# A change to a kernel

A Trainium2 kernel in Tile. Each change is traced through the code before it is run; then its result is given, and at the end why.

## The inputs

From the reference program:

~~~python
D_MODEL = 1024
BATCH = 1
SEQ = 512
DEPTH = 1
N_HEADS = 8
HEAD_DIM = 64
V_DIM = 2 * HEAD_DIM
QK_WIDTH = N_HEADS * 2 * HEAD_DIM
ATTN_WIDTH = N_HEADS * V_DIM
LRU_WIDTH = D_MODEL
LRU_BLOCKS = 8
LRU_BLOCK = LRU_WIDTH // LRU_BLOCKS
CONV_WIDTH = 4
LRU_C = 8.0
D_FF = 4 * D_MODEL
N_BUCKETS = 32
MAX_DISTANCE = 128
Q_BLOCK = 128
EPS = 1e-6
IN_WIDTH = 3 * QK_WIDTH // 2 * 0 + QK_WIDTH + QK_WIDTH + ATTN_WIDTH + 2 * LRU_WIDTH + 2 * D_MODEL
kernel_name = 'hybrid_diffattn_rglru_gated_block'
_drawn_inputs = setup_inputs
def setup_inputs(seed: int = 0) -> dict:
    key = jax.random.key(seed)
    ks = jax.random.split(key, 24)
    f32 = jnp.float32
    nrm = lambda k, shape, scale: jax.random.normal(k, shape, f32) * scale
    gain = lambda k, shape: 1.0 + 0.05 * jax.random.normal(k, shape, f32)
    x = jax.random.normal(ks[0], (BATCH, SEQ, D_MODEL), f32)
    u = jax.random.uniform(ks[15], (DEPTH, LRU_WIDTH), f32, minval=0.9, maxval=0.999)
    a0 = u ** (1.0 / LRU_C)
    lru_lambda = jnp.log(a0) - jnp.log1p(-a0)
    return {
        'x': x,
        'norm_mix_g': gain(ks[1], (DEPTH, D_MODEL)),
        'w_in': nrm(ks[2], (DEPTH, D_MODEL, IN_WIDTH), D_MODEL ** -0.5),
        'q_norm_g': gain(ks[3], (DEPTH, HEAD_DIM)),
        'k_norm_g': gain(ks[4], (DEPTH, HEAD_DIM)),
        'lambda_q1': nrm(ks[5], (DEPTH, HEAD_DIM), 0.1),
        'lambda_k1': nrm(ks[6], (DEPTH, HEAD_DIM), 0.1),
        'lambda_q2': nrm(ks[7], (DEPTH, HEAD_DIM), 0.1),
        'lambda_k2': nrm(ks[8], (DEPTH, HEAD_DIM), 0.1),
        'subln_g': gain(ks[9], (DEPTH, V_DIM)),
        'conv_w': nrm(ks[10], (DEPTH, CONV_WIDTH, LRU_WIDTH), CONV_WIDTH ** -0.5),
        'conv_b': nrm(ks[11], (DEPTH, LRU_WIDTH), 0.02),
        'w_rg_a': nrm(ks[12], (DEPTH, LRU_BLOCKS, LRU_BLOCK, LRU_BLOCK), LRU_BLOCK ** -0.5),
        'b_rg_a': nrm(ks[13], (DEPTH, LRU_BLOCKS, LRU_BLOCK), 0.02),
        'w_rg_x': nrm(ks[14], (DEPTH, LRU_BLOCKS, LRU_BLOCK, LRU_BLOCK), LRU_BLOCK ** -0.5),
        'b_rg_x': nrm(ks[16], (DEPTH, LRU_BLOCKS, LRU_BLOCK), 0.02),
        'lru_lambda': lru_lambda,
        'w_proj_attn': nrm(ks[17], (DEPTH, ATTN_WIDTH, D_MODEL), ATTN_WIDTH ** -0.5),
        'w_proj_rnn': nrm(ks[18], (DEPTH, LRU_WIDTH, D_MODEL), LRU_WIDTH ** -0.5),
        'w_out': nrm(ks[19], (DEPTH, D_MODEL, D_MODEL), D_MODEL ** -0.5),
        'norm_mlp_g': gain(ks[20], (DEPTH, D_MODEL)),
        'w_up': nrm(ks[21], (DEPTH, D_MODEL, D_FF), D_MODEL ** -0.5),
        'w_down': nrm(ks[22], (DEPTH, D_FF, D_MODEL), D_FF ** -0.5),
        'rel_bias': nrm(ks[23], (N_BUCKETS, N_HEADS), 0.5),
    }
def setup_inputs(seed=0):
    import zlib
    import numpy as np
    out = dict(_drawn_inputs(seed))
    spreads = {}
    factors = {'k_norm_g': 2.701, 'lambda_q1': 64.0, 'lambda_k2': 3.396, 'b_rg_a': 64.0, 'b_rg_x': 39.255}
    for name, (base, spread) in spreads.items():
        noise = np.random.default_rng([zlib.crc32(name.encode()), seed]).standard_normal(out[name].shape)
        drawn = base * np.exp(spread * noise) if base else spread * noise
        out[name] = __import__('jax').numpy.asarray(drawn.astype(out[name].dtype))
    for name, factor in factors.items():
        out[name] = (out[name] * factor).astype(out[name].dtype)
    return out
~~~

==*==

WORK REQUEST » Copy the whole listing out exactly, so that every line matches what is above.

ANSWER SPACE »
# A change to a kernel

A Trainium2 kernel in Tile. Each change is traced through the code before it is run; then its result is given, and at the end why.

## The inputs

From the reference program:

~~~python
D_MODEL = 1024
BATCH = 1
SEQ = 512
DEPTH = 1
N_HEADS = 8
HEAD_DIM = 64
V_DIM = 2 * HEAD_DIM
QK_WIDTH = N_HEADS * 2 * HEAD_DIM
ATTN_WIDTH = N_HEADS * V_DIM
LRU_WIDTH = D_MODEL
LRU_BLOCKS = 8
LRU_BLOCK = LRU_WIDTH // LRU_BLOCKS
CONV_WIDTH = 4
LRU_C = 8.0
D_FF = 4 * D_MODEL
N_BUCKETS = 32
MAX_DISTANCE = 128
Q_BLOCK = 128
EPS = 1e-6
IN_WIDTH = 3 * QK_WIDTH // 2 * 0 + QK_WIDTH + QK_WIDTH + ATTN_WIDTH + 2 * LRU_WIDTH + 2 * D_MODEL
kernel_name = 'hybrid_diffattn_rglru_gated_block'
_drawn_inputs = setup_inputs
def setup_inputs(seed: int = 0) -> dict:
    key = jax.random.key(seed)
    ks = jax.random.split(key, 24)
    f32 = jnp.float32
    nrm = lambda k, shape, scale: jax.random.normal(k, shape, f32) * scale
    gain = lambda k, shape: 1.0 + 0.05 * jax.random.normal(k, shape, f32)
    x = jax.random.normal(ks[0], (BATCH, SEQ, D_MODEL), f32)
    u = jax.random.uniform(ks[15], (DEPTH, LRU_WIDTH), f32, minval=0.9, maxval=0.999)
    a0 = u ** (1.0 / LRU_C)
    lru_lambda = jnp.log(a0) - jnp.log1p(-a0)
    return {
        'x': x,
        'norm_mix_g': gain(ks[1], (DEPTH, D_MODEL)),
        'w_in': nrm(ks[2], (DEPTH, D_MODEL, IN_WIDTH), D_MODEL ** -0.5),
        'q_norm_g': gain(ks[3], (DEPTH, HEAD_DIM)),
        'k_norm_g': gain(ks[4], (DEPTH, HEAD_DIM)),
        'lambda_q1': nrm(ks[5], (DEPTH, HEAD_DIM), 0.1),
        'lambda_k1': nrm(ks[6], (DEPTH, HEAD_DIM), 0.1),
        'lambda_q2': nrm(ks[7], (DEPTH, HEAD_DIM), 0.1),
        'lambda_k2': nrm(ks[8], (DEPTH, HEAD_DIM), 0.1),
        'subln_g': gain(ks[9], (DEPTH, V_DIM)),
        'conv_w': nrm(ks[10], (DEPTH, CONV_WIDTH, LRU_WIDTH), CONV_WIDTH ** -0.5),
        'conv_b': nrm(ks[11], (DEPTH, LRU_WIDTH), 0.02),
        'w_rg_a': nrm(ks[12], (DEPTH, LRU_BLOCKS, LRU_BLOCK, LRU_BLOCK), LRU_BLOCK ** -0.5),
        'b_rg_a': nrm(ks[13], (DEPTH, LRU_BLOCKS, LRU_BLOCK), 0.02),
        'w_rg_x': nrm(ks[14], (DEPTH, LRU_BLOCKS, LRU_BLOCK, LRU_BLOCK), LRU_BLOCK ** -0.5),
        'b_rg_x': nrm(ks[16], (DEPTH, LRU_BLOCKS, LRU_BLOCK), 0.02),
        'lru_lambda': lru_lambda,
        'w_proj_attn': nrm(ks[17], (DEPTH, ATTN_WIDTH, D_MODEL), ATTN_WIDTH ** -0.5),
        'w_proj_rnn': nrm(ks[18], (DEPTH, LRU_WIDTH, D_MODEL), LRU_WIDTH ** -0.5),
        'w_out': nrm(ks[19], (DEPTH, D_MODEL, D_MODEL), D_MODEL ** -0.5),
        'norm_mlp_g': gain(ks[20], (DEPTH, D_MODEL)),
        'w_up': nrm(ks[21], (DEPTH, D_MODEL, D_FF), D_MODEL ** -0.5),
        'w_down': nrm(ks[22], (DEPTH, D_FF, D_MODEL), D_FF ** -0.5),
        'rel_bias': nrm(ks[23], (N_BUCKETS, N_HEADS), 0.5),
    }
def setup_inputs(seed=0):
    import zlib
    import numpy as np
    out = dict(_drawn_inputs(seed))
    spreads = {}
    factors = {'k_norm_g': 2.701, 'lambda_q1': 64.0, 'lambda_k2': 3.396, 'b_rg_a': 64.0, 'b_rg_x': 39.255}
    for name, (base, spread) in spreads.items():
        noise = np.random.default_rng([zlib.crc32(name.encode()), seed]).standard_normal(out[name].shape)
        drawn = base * np.exp(spread * noise) if base else spread * noise
        out[name] = __import__('jax').numpy.asarray(drawn.astype(out[name].dtype))
    for name, factor in factors.items():
        out[name] = (out[name] * factor).astype(out[name].dtype)
    return out
~~~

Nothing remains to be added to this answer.